§ **Task directions**: Only the lines from the line containing "b_ada: float32 [2, 6144]" to the end of the records, both included, belong in the answer, copied exactly.

Data entries:
============

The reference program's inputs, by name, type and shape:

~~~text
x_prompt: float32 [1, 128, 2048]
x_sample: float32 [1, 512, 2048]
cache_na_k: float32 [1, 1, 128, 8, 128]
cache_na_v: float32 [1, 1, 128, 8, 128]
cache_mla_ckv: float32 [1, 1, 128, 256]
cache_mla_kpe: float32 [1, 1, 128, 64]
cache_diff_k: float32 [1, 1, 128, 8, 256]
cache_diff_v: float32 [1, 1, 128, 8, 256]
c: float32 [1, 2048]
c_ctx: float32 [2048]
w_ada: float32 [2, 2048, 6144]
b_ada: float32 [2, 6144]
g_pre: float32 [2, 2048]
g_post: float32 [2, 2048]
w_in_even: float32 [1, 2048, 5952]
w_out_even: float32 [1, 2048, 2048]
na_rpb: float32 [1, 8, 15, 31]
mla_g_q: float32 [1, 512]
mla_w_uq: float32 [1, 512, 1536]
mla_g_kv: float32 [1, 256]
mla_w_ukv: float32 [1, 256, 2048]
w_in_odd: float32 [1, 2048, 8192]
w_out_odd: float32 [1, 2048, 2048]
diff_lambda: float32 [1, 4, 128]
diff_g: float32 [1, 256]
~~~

============

§ **Solution for this exercise**:
b_ada: float32 [2, 6144]
g_pre: float32 [2, 2048]
g_post: float32 [2, 2048]
w_in_even: float32 [1, 2048, 5952]
w_out_even: float32 [1, 2048, 2048]
na_rpb: float32 [1, 8, 15, 31]
mla_g_q: float32 [1, 512]
mla_w_uq: float32 [1, 512, 1536]
mla_g_kv: float32 [1, 256]
mla_w_ukv: float32 [1, 256, 2048]
w_in_odd: float32 [1, 2048, 8192]
w_out_odd: float32 [1, 2048, 2048]
diff_lambda: float32 [1, 4, 128]
diff_g: float32 [1, 256]
~~~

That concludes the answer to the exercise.